What is expected
Find each line of the entries with the string "check", please, and copy it.

(Data excerpts)
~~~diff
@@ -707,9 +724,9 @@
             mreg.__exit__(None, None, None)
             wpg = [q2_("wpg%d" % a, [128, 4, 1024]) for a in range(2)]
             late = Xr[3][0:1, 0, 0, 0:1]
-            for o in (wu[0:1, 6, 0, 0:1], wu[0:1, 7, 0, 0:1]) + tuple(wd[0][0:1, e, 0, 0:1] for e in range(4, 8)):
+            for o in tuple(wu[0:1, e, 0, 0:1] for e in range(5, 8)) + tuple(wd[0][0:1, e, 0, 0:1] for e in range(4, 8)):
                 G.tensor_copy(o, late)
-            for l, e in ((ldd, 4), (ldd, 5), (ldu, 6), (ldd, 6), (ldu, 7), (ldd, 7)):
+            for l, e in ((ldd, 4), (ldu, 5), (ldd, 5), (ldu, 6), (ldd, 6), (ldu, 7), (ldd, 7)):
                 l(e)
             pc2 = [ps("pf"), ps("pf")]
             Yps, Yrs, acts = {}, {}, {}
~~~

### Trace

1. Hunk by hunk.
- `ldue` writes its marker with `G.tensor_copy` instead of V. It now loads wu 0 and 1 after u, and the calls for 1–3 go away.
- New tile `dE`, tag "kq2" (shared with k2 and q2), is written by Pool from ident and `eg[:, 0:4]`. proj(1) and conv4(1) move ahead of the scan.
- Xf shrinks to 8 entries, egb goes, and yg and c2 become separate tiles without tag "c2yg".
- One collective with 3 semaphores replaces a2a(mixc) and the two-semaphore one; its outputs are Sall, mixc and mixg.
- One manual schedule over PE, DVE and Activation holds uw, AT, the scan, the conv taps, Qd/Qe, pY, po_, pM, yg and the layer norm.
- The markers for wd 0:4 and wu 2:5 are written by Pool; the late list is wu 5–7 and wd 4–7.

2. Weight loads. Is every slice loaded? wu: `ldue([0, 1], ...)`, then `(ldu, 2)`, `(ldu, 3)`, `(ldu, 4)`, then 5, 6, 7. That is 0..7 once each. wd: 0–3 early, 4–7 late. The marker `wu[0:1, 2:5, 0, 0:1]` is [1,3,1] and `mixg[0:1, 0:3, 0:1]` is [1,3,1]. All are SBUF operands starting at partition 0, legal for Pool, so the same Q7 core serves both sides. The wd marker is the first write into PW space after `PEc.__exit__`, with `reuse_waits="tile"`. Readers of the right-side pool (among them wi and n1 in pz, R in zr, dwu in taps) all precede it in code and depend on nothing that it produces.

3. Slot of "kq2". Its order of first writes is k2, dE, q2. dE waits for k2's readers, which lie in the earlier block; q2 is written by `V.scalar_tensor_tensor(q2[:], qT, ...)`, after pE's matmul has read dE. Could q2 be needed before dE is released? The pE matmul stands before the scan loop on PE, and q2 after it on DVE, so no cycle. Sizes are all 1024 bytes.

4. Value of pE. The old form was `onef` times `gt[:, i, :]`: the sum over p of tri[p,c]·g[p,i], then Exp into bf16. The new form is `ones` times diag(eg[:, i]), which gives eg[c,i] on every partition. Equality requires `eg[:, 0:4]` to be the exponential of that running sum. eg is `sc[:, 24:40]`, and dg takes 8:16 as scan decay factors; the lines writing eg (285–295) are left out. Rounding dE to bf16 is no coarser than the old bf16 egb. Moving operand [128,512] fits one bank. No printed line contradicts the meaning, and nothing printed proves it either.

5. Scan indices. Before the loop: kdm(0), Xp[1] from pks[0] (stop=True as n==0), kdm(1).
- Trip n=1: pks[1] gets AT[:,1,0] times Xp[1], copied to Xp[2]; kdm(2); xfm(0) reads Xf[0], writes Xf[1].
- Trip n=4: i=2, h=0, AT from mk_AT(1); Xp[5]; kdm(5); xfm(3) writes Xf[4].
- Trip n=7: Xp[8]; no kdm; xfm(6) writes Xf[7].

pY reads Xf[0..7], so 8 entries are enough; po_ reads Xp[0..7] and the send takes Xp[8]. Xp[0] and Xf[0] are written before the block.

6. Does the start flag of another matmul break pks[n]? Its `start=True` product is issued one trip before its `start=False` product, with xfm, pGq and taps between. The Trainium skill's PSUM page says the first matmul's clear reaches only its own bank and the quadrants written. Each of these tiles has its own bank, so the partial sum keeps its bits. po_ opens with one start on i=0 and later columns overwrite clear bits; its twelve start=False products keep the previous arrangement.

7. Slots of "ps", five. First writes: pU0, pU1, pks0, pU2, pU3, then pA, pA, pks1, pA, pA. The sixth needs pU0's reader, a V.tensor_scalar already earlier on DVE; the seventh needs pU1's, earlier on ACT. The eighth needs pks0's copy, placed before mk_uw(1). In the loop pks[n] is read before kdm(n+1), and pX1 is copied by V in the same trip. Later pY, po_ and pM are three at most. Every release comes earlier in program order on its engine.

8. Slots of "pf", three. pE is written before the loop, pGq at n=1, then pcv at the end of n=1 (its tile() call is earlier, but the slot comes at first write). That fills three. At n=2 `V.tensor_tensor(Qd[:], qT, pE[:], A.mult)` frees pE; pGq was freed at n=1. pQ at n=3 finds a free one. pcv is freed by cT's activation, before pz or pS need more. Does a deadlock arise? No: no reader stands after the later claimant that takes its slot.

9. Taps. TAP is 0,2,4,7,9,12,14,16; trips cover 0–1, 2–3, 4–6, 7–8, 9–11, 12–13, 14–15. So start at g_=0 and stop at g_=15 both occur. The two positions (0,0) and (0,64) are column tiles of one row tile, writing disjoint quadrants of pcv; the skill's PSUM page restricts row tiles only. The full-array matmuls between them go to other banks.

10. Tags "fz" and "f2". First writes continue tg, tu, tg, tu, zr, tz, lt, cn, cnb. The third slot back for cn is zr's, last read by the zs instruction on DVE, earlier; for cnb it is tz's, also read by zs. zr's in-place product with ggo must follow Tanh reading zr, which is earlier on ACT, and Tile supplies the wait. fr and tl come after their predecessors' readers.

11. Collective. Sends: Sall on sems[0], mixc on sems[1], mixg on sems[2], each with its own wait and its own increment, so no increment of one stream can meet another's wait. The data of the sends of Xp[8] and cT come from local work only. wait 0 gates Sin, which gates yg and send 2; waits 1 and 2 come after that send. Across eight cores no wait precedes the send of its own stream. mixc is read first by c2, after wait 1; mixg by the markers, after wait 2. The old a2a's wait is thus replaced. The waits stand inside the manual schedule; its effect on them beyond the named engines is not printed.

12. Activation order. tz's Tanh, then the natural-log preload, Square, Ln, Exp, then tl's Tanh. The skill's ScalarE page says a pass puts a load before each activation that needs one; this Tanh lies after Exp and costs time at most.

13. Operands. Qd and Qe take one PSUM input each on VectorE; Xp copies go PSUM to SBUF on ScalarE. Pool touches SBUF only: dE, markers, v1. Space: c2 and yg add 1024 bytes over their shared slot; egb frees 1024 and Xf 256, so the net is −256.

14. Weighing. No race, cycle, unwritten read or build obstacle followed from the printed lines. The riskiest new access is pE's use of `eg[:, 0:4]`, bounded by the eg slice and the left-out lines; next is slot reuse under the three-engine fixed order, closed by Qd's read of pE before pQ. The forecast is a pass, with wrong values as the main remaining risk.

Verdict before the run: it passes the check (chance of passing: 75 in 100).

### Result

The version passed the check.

Exercise answer
Verdict before the run: it passes the check (chance of passing: 75 in 100).
The version passed the check.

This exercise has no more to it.